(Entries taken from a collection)
━━━

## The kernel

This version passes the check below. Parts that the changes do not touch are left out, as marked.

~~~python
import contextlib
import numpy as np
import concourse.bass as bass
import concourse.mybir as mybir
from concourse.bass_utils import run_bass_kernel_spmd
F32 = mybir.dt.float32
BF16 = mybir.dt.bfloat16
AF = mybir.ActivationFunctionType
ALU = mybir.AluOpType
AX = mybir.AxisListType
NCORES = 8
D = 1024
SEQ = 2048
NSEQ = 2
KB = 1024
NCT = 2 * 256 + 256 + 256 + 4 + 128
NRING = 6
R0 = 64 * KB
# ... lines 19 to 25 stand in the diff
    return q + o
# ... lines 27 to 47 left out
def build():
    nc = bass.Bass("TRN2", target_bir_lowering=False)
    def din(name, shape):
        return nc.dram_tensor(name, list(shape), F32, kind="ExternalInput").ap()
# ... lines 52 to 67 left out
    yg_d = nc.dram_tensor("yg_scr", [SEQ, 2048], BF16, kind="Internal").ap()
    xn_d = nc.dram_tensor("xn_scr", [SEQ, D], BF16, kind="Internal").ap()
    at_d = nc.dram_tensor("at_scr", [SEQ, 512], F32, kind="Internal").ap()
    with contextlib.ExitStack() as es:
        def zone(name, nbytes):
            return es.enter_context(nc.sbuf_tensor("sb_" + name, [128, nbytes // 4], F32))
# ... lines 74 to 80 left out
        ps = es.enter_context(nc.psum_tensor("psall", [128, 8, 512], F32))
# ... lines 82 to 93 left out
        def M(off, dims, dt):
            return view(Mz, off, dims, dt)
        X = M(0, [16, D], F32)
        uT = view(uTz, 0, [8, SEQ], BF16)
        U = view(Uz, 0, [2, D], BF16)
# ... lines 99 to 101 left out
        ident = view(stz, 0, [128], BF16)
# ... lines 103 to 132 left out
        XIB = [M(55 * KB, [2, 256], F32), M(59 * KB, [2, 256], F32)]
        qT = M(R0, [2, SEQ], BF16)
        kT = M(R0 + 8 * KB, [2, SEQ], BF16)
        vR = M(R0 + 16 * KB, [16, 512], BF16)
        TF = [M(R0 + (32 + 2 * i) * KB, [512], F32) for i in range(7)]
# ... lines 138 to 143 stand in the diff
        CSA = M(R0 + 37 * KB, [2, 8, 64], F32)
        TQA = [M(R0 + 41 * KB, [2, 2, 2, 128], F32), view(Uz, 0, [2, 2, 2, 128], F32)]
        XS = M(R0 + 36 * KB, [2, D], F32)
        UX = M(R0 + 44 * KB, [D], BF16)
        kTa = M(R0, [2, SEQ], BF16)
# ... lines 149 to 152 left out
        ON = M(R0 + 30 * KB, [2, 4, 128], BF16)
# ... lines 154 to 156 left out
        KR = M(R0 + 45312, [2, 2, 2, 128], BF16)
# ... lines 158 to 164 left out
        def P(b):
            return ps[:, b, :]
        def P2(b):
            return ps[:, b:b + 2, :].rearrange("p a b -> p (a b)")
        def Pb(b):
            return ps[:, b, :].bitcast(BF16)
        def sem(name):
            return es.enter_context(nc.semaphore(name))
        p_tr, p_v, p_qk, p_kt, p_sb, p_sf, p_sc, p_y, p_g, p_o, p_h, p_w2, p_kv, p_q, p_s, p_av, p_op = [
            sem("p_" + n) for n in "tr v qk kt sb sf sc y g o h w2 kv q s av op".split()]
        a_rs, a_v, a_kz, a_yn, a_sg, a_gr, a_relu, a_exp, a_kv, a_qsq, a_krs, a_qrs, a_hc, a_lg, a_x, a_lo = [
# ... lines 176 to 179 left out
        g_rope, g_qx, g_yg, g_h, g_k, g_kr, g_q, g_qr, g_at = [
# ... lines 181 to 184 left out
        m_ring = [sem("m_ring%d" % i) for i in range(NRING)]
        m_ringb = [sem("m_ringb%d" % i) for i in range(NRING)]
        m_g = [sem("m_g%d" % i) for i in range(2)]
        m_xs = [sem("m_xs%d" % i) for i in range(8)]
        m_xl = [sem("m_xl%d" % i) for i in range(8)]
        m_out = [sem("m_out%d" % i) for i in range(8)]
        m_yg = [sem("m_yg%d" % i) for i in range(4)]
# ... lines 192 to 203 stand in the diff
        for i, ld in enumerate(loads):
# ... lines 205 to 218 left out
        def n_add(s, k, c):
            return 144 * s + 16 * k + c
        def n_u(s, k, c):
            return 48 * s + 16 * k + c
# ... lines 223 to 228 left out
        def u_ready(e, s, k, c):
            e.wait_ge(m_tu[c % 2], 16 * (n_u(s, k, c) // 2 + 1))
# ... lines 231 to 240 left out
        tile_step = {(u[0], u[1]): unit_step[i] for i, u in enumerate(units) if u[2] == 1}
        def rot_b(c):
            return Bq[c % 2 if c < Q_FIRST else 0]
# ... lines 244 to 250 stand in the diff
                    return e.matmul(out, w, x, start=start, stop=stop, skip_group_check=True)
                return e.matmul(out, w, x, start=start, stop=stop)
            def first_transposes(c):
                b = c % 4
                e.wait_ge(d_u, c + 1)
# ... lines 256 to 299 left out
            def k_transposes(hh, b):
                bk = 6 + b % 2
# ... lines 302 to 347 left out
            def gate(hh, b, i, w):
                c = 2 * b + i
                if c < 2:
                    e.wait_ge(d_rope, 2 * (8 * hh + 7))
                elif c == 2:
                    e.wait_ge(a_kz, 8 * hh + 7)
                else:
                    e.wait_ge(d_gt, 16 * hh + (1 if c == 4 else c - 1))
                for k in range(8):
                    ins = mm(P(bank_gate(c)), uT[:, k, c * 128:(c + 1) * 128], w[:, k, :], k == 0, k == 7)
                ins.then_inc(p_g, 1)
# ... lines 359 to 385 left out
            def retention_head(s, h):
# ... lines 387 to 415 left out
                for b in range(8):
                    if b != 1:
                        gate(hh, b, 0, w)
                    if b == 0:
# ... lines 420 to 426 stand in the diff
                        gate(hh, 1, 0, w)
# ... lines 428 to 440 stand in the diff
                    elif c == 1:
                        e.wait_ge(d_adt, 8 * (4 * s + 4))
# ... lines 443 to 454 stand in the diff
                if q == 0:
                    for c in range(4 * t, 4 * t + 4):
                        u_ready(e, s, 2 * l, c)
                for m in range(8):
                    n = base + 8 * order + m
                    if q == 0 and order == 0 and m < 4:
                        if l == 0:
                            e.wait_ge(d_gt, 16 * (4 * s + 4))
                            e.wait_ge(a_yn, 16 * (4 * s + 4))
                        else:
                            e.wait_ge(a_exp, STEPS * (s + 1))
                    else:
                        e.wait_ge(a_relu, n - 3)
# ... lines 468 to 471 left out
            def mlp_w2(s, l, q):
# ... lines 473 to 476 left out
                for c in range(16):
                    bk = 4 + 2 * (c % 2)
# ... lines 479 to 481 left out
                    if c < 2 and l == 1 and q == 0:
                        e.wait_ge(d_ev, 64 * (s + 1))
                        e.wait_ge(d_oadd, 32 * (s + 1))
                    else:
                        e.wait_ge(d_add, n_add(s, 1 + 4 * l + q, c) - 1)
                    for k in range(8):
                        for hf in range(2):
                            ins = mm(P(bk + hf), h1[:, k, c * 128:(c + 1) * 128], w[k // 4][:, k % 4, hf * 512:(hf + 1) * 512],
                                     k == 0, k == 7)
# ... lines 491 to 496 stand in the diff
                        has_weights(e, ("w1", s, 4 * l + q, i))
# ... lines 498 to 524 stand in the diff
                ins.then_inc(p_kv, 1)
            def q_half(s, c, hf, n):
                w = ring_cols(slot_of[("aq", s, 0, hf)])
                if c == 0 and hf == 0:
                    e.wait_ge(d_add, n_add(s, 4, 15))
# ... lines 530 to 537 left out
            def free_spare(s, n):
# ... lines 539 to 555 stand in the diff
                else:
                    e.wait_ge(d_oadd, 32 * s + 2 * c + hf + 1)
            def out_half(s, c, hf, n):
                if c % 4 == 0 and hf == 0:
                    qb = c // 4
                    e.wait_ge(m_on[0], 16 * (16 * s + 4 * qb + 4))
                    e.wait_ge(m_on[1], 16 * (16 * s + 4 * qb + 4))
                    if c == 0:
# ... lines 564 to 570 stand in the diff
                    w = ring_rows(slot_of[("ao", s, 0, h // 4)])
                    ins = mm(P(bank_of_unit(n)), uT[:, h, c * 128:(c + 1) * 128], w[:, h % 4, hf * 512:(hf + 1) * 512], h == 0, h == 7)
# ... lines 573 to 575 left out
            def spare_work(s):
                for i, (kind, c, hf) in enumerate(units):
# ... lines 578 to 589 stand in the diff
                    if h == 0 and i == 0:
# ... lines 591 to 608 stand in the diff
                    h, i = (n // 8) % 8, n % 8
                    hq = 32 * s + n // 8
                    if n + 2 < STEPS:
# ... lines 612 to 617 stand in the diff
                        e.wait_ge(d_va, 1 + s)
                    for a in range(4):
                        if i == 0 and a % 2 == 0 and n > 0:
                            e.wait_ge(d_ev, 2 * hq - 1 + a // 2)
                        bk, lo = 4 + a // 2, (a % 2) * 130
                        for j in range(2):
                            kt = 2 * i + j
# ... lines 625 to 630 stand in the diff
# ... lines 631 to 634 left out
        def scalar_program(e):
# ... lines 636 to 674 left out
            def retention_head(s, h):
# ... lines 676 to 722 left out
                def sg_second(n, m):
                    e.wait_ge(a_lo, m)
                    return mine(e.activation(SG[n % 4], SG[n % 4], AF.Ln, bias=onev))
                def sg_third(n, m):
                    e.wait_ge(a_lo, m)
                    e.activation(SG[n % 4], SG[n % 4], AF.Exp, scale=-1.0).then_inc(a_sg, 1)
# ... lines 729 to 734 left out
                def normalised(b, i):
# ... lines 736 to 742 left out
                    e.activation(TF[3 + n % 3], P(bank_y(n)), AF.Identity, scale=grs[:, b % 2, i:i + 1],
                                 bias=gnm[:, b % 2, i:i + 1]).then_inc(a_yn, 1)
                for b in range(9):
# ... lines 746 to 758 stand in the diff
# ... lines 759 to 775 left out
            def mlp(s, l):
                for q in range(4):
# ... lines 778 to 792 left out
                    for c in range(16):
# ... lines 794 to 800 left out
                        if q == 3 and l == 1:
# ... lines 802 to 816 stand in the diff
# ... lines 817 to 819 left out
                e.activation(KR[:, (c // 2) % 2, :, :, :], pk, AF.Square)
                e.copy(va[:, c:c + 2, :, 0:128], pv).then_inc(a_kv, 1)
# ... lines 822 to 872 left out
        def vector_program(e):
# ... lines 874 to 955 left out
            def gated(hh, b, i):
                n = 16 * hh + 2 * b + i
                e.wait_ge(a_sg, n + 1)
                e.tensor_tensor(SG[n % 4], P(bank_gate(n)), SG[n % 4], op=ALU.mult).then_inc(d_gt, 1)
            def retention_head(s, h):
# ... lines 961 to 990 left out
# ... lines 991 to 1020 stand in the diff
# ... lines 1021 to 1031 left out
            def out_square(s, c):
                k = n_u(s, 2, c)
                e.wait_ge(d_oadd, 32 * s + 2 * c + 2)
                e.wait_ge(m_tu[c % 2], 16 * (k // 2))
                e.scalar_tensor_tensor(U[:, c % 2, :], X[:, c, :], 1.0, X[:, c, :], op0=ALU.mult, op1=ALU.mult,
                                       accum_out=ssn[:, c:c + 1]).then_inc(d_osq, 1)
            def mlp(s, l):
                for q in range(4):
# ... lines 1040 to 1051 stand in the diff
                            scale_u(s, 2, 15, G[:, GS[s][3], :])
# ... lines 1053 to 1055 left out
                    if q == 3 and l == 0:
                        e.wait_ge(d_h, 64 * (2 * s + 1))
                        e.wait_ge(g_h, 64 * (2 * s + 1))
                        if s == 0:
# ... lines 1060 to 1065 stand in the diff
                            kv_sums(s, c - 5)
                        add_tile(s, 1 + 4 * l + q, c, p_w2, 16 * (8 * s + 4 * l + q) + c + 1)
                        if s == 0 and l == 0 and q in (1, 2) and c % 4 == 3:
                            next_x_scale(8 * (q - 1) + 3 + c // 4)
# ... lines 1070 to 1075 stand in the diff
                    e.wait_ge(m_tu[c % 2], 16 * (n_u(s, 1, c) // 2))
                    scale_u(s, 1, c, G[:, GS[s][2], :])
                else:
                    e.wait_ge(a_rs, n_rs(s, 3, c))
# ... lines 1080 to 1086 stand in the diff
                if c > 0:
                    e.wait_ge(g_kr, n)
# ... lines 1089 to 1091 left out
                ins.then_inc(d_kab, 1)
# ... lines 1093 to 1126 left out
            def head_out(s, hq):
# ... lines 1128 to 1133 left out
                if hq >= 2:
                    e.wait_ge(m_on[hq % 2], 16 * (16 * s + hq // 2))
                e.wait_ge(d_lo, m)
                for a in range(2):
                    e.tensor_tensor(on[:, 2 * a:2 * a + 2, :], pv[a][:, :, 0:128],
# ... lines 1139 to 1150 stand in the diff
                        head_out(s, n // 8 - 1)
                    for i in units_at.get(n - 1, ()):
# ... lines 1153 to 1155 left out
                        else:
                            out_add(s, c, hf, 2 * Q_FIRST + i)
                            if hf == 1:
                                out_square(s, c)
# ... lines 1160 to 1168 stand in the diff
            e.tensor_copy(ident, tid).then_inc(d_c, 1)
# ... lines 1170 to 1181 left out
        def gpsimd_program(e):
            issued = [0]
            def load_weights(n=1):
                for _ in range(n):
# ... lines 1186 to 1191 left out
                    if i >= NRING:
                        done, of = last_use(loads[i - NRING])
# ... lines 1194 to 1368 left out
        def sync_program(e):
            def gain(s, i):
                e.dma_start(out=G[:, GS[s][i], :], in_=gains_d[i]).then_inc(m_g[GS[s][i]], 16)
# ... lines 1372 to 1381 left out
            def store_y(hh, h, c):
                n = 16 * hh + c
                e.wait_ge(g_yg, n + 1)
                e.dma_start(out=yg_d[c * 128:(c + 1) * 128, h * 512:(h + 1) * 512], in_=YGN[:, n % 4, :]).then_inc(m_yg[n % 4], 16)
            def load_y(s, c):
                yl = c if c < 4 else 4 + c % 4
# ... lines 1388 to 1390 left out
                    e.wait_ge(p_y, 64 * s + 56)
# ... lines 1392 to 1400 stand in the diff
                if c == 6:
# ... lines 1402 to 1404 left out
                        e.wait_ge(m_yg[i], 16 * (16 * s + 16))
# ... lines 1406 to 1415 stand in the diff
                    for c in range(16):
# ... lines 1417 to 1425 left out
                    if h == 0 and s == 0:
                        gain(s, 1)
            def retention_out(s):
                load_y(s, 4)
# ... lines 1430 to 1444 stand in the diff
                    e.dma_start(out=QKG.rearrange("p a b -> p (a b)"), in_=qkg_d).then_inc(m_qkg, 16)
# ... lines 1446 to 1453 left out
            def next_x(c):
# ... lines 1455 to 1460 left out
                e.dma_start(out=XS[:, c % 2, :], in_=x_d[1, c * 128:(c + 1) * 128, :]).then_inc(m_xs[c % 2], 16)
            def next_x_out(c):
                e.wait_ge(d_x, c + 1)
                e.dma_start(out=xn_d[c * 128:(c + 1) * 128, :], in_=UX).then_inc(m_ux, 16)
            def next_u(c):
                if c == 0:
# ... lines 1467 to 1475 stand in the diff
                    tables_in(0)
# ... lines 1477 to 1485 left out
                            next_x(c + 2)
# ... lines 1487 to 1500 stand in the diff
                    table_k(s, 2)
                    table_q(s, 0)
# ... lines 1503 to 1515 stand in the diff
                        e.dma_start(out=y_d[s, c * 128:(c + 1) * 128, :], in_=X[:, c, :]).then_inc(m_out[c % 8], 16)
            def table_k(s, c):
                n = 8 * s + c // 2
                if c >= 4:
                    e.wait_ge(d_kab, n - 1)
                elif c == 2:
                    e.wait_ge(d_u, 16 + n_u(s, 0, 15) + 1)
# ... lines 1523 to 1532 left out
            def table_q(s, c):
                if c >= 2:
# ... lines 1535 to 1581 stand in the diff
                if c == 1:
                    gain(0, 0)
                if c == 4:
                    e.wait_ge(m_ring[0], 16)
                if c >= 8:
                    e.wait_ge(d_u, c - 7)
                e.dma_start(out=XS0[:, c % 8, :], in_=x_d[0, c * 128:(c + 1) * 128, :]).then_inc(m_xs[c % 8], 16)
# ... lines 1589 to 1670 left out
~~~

━━━

Task statement:
What you give back must be the stretch above, starting at the line with "done, of = last_use(loads[i" and ending at the line with "yl = c if c", copied exactly.

Solution below:
                        done, of = last_use(loads[i - NRING])
# ... lines 1194 to 1368 left out
        def sync_program(e):
            def gain(s, i):
                e.dma_start(out=G[:, GS[s][i], :], in_=gains_d[i]).then_inc(m_g[GS[s][i]], 16)
# ... lines 1372 to 1381 left out
            def store_y(hh, h, c):
                n = 16 * hh + c
                e.wait_ge(g_yg, n + 1)
                e.dma_start(out=yg_d[c * 128:(c + 1) * 128, h * 512:(h + 1) * 512], in_=YGN[:, n % 4, :]).then_inc(m_yg[n % 4], 16)
            def load_y(s, c):
                yl = c if c < 4 else 4 + c % 4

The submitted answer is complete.